§ Your instructions:
A single number is expected: the count of lines in the entries below that contain "first".

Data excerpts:
────────────────────
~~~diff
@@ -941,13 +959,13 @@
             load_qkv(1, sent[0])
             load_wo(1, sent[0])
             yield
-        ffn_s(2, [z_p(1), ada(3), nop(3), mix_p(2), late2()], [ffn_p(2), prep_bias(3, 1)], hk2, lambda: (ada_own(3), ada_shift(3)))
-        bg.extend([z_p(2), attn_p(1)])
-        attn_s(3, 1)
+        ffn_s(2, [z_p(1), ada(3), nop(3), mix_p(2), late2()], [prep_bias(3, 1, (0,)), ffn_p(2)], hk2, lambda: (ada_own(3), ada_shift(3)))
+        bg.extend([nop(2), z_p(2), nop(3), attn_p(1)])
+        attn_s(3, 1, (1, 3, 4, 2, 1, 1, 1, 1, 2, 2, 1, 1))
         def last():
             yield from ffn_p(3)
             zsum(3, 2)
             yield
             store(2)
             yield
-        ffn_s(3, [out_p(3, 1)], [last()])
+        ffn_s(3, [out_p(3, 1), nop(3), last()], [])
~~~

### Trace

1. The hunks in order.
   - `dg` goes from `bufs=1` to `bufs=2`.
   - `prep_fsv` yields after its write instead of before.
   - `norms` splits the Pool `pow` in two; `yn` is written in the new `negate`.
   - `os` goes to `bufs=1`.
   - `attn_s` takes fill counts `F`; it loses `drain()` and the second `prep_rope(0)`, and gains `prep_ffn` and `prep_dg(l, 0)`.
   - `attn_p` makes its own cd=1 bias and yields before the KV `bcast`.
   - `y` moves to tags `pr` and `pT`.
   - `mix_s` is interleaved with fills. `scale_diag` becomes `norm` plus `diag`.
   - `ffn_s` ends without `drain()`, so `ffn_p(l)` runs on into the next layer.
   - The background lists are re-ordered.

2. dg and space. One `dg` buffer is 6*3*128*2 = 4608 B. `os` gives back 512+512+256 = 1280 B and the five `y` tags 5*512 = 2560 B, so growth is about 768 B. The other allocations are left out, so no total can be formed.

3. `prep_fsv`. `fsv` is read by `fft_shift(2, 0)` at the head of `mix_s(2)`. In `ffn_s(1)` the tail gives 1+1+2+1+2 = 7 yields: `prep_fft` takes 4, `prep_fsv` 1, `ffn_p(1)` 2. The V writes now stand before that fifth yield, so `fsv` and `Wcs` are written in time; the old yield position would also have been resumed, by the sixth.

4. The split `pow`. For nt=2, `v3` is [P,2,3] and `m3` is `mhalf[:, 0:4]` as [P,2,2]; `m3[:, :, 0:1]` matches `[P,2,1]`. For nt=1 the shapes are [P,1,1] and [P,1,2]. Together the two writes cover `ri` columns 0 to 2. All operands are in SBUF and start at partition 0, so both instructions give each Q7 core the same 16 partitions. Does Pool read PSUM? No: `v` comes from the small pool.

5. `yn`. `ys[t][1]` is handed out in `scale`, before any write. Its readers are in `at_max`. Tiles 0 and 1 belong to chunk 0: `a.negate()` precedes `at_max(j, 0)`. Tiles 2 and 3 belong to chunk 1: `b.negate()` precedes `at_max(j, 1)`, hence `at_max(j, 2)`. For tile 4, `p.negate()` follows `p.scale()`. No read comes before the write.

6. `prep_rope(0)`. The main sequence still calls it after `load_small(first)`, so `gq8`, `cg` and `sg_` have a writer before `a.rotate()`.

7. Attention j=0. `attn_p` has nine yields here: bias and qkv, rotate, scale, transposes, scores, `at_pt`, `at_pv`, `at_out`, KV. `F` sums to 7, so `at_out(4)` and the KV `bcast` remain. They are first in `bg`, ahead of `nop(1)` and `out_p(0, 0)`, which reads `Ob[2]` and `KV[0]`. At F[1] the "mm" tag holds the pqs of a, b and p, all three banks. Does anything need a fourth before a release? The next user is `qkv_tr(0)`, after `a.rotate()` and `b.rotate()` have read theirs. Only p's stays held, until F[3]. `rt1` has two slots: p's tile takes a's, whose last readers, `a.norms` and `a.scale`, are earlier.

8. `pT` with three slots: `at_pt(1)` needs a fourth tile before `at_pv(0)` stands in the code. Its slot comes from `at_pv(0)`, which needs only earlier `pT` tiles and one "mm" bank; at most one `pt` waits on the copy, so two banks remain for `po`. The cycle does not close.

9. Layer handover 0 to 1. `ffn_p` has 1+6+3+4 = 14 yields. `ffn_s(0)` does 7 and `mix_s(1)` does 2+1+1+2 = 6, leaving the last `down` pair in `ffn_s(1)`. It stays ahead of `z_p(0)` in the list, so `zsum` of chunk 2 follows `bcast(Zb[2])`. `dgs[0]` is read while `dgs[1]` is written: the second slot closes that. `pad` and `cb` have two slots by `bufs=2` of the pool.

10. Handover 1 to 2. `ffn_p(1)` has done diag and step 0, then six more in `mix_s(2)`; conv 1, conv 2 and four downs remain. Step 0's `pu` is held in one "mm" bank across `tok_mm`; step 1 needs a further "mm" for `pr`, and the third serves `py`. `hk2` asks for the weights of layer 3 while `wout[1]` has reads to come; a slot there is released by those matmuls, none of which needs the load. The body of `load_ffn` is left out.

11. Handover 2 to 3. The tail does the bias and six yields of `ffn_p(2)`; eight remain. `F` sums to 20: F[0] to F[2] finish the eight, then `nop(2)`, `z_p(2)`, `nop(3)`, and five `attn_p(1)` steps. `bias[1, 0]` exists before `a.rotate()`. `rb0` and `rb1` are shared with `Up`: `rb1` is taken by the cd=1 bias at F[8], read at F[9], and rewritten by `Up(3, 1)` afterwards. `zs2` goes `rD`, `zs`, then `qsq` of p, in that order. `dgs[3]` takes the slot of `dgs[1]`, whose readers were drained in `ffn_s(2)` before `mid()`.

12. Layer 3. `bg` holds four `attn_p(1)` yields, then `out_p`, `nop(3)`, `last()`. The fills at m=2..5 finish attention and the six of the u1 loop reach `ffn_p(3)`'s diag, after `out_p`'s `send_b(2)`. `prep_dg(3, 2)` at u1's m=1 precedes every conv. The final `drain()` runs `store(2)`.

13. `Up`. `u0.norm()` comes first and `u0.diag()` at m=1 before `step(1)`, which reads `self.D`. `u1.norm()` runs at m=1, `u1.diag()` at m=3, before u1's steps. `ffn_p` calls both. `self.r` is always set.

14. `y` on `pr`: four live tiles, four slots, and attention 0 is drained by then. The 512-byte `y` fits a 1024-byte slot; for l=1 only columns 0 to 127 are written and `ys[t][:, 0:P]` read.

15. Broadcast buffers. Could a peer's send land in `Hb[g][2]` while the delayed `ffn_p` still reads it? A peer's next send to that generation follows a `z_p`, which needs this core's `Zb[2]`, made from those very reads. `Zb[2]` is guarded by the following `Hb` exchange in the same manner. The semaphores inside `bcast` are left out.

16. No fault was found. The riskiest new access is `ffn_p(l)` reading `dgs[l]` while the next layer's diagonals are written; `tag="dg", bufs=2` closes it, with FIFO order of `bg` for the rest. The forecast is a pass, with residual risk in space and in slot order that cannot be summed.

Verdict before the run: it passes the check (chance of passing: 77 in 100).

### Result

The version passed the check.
────────────────────
§ Response box:
3